▶ WORK TO COMPLETE:
Set the entries below down again, please. Match them exactly.

(Source records)
= Beginning of Section =
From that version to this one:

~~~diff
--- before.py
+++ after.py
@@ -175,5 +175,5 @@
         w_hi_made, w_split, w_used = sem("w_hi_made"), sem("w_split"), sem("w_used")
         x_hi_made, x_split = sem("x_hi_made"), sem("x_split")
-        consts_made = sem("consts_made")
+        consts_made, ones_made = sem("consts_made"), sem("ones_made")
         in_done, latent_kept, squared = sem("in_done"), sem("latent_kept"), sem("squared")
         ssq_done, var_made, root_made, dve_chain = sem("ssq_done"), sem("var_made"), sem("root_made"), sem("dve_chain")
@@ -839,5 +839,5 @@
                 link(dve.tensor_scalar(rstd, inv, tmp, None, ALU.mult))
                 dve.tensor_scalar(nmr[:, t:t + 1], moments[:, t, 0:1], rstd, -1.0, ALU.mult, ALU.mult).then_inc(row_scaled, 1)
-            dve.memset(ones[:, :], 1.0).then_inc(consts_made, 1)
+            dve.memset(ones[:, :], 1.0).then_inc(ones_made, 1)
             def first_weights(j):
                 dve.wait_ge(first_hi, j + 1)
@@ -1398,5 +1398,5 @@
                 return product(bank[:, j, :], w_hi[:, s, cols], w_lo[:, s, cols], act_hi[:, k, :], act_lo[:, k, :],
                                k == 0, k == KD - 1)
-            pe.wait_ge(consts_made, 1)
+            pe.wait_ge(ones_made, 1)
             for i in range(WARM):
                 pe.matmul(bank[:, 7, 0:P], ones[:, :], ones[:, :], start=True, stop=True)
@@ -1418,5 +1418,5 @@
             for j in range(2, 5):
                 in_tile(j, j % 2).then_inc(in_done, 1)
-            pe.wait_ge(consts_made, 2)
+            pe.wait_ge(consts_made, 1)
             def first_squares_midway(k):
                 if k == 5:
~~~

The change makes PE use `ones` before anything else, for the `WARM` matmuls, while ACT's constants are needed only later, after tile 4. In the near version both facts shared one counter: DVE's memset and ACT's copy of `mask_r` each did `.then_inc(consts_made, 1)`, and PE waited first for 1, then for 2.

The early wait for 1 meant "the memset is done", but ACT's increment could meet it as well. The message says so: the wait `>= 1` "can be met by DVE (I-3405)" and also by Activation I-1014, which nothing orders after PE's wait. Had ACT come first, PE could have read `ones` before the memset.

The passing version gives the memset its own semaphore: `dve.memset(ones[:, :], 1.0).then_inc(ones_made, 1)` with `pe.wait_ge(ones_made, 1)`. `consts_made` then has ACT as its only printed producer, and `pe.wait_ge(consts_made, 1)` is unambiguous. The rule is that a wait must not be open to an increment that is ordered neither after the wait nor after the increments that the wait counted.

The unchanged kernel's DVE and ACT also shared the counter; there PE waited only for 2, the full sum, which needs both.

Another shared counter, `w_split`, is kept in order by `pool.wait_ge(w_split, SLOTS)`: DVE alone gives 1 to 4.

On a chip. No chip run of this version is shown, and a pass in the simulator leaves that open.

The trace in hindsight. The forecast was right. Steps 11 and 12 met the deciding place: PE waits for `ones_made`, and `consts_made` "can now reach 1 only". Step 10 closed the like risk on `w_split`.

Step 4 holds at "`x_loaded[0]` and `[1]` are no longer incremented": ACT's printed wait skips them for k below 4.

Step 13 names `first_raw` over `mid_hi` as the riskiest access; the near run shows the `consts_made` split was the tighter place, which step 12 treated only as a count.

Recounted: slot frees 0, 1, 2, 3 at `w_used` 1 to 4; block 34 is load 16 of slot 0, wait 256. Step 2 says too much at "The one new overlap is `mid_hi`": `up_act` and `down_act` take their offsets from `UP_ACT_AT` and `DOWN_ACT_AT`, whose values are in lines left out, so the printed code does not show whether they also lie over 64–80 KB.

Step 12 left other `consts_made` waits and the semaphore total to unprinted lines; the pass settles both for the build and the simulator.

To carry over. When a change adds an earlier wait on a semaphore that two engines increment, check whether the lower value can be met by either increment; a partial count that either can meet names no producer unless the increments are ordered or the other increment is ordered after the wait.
= End of Section =
▶ EXERCISE RESULT:
From that version to this one:

~~~diff
--- before.py
+++ after.py
@@ -175,5 +175,5 @@
         w_hi_made, w_split, w_used = sem("w_hi_made"), sem("w_split"), sem("w_used")
         x_hi_made, x_split = sem("x_hi_made"), sem("x_split")
-        consts_made = sem("consts_made")
+        consts_made, ones_made = sem("consts_made"), sem("ones_made")
         in_done, latent_kept, squared = sem("in_done"), sem("latent_kept"), sem("squared")
         ssq_done, var_made, root_made, dve_chain = sem("ssq_done"), sem("var_made"), sem("root_made"), sem("dve_chain")
@@ -839,5 +839,5 @@
                 link(dve.tensor_scalar(rstd, inv, tmp, None, ALU.mult))
                 dve.tensor_scalar(nmr[:, t:t + 1], moments[:, t, 0:1], rstd, -1.0, ALU.mult, ALU.mult).then_inc(row_scaled, 1)
-            dve.memset(ones[:, :], 1.0).then_inc(consts_made, 1)
+            dve.memset(ones[:, :], 1.0).then_inc(ones_made, 1)
             def first_weights(j):
                 dve.wait_ge(first_hi, j + 1)
@@ -1398,5 +1398,5 @@
                 return product(bank[:, j, :], w_hi[:, s, cols], w_lo[:, s, cols], act_hi[:, k, :], act_lo[:, k, :],
                                k == 0, k == KD - 1)
-            pe.wait_ge(consts_made, 1)
+            pe.wait_ge(ones_made, 1)
             for i in range(WARM):
                 pe.matmul(bank[:, 7, 0:P], ones[:, :], ones[:, :], start=True, stop=True)
@@ -1418,5 +1418,5 @@
             for j in range(2, 5):
                 in_tile(j, j % 2).then_inc(in_done, 1)
-            pe.wait_ge(consts_made, 2)
+            pe.wait_ge(consts_made, 1)
             def first_squares_midway(k):
                 if k == 5:
~~~

The change makes PE use `ones` before anything else, for the `WARM` matmuls, while ACT's constants are needed only later, after tile 4. In the near version both facts shared one counter: DVE's memset and ACT's copy of `mask_r` each did `.then_inc(consts_made, 1)`, and PE waited first for 1, then for 2.

The early wait for 1 meant "the memset is done", but ACT's increment could meet it as well. The message says so: the wait `>= 1` "can be met by DVE (I-3405)" and also by Activation I-1014, which nothing orders after PE's wait. Had ACT come first, PE could have read `ones` before the memset.

The passing version gives the memset its own semaphore: `dve.memset(ones[:, :], 1.0).then_inc(ones_made, 1)` with `pe.wait_ge(ones_made, 1)`. `consts_made` then has ACT as its only printed producer, and `pe.wait_ge(consts_made, 1)` is unambiguous. The rule is that a wait must not be open to an increment that is ordered neither after the wait nor after the increments that the wait counted.

The unchanged kernel's DVE and ACT also shared the counter; there PE waited only for 2, the full sum, which needs both.

Another shared counter, `w_split`, is kept in order by `pool.wait_ge(w_split, SLOTS)`: DVE alone gives 1 to 4.

On a chip. No chip run of this version is shown, and a pass in the simulator leaves that open.

The trace in hindsight. The forecast was right. Steps 11 and 12 met the deciding place: PE waits for `ones_made`, and `consts_made` "can now reach 1 only". Step 10 closed the like risk on `w_split`.

Step 4 holds at "`x_loaded[0]` and `[1]` are no longer incremented": ACT's printed wait skips them for k below 4.

Step 13 names `first_raw` over `mid_hi` as the riskiest access; the near run shows the `consts_made` split was the tighter place, which step 12 treated only as a count.

Recounted: slot frees 0, 1, 2, 3 at `w_used` 1 to 4; block 34 is load 16 of slot 0, wait 256. Step 2 says too much at "The one new overlap is `mid_hi`": `up_act` and `down_act` take their offsets from `UP_ACT_AT` and `DOWN_ACT_AT`, whose values are in lines left out, so the printed code does not show whether they also lie over 64–80 KB.

Step 12 left other `consts_made` waits and the semaphore total to unprinted lines; the pass settles both for the build and the simulator.

To carry over. When a change adds an earlier wait on a semaphore that two engines increment, check whether the lower value can be met by either increment; a partial count that either can meet names no producer unless the increments are ordered or the other increment is ordered after the wait.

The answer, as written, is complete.